_Your objective:_ Reproduce exactly, from the data that follows, the line with "line 783, in", the line with "## Trying a fix", and every line that lies between them.

_Input data:_
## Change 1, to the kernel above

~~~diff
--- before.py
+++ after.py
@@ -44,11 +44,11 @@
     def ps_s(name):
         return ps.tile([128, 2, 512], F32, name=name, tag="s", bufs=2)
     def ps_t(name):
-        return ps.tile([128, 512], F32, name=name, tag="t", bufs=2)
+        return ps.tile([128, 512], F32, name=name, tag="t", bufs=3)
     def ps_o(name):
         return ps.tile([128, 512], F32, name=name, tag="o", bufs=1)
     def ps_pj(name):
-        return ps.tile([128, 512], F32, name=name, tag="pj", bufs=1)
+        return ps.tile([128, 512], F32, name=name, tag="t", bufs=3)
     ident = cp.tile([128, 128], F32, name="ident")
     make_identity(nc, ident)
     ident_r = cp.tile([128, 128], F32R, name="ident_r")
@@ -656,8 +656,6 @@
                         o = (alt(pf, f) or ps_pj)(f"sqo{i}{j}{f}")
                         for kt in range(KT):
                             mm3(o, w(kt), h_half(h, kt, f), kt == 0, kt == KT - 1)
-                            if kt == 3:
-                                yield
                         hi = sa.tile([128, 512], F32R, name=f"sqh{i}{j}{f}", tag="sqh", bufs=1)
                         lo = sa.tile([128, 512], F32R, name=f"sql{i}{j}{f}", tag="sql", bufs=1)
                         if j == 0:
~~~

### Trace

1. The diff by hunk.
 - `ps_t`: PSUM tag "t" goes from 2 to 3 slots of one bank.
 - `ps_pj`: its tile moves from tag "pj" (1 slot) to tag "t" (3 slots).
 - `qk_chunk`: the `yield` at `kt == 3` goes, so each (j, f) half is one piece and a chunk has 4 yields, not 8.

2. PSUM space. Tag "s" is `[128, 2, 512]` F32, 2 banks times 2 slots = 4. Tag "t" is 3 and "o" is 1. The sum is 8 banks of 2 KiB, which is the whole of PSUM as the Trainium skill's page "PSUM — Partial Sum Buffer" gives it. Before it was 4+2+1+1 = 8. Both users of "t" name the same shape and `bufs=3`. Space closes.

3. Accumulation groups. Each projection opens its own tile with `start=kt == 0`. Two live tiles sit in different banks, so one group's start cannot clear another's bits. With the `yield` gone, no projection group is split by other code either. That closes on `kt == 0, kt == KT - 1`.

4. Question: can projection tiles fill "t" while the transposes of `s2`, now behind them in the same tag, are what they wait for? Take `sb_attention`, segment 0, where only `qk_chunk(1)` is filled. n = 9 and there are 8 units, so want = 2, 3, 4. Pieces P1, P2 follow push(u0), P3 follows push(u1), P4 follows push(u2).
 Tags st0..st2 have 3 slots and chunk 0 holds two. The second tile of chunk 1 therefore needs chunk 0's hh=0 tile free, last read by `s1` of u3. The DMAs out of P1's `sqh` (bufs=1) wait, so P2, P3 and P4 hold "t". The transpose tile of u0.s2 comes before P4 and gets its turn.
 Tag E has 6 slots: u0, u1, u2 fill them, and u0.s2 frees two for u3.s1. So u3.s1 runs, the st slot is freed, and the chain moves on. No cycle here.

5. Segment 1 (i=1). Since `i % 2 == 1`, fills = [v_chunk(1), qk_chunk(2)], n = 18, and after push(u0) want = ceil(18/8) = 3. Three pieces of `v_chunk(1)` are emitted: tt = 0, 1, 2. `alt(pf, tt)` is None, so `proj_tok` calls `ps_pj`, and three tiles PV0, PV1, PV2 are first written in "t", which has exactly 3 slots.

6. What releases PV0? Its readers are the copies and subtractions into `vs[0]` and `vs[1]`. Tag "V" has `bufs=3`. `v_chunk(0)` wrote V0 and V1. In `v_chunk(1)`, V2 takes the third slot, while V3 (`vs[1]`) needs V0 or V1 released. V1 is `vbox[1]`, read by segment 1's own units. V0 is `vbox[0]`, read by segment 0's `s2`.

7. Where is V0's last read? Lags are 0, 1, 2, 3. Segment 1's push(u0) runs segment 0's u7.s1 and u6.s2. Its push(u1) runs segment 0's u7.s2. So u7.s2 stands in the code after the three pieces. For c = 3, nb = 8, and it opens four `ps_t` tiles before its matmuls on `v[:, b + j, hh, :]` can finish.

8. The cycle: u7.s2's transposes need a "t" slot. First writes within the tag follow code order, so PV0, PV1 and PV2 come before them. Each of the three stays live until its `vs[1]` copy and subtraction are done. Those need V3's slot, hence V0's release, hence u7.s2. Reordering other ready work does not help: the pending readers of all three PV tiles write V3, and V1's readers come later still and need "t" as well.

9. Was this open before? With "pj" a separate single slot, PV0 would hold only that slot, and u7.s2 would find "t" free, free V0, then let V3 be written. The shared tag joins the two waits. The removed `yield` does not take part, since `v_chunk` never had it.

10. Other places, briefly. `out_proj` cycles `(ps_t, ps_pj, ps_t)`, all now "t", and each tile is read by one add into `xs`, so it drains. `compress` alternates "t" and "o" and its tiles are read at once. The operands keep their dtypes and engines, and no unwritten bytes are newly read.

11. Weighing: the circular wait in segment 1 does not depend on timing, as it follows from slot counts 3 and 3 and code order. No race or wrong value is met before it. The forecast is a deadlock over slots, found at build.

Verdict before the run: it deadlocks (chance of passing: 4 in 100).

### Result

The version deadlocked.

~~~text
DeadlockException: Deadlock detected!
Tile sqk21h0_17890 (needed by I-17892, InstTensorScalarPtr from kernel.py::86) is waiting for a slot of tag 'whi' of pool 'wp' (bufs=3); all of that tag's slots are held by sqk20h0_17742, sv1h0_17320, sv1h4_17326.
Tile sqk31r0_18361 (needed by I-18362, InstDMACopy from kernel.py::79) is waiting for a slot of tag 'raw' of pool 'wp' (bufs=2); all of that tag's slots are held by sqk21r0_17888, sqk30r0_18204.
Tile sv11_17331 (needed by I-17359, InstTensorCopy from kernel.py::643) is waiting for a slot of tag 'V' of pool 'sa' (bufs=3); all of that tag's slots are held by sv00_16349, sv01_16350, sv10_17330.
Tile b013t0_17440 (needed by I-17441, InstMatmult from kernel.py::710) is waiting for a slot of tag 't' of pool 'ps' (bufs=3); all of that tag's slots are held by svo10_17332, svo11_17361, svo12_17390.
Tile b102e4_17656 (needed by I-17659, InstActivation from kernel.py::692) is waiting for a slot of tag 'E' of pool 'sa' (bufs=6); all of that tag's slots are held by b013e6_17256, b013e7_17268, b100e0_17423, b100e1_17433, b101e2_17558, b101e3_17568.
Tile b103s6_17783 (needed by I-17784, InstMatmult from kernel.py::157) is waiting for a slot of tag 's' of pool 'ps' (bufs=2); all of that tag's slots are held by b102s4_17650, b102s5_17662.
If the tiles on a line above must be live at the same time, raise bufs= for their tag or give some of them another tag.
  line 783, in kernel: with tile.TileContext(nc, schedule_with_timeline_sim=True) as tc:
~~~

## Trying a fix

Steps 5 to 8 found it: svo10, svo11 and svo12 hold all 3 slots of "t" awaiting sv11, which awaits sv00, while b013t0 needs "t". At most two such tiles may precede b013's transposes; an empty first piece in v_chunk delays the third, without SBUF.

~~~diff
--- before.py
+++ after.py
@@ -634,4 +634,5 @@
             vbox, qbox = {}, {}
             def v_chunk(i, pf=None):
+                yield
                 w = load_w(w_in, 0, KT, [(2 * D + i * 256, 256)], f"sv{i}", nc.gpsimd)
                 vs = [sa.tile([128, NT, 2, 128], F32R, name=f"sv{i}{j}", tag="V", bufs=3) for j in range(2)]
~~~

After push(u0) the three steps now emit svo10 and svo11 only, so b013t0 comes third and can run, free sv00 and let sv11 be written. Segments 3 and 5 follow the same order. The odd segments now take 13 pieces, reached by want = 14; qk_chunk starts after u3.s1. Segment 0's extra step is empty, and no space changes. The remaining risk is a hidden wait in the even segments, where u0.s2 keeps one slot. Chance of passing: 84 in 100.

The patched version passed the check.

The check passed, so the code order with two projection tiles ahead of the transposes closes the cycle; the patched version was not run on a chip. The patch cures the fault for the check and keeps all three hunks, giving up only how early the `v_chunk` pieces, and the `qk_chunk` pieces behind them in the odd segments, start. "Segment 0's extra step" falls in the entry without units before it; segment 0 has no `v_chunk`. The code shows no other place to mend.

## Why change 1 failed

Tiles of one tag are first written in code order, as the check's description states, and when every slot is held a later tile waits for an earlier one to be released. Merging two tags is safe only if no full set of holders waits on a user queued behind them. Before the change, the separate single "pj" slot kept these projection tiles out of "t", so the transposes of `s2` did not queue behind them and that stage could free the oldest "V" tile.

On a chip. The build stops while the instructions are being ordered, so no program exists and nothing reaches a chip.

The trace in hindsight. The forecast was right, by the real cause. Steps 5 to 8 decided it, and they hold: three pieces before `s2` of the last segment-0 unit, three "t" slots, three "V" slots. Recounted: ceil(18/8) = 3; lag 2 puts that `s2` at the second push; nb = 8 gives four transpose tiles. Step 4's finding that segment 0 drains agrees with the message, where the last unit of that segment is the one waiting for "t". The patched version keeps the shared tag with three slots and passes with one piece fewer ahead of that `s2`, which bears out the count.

_Finished exercise:_
  line 783, in kernel: with tile.TileContext(nc, schedule_with_timeline_sim=True) as tc:
~~~

## Trying a fix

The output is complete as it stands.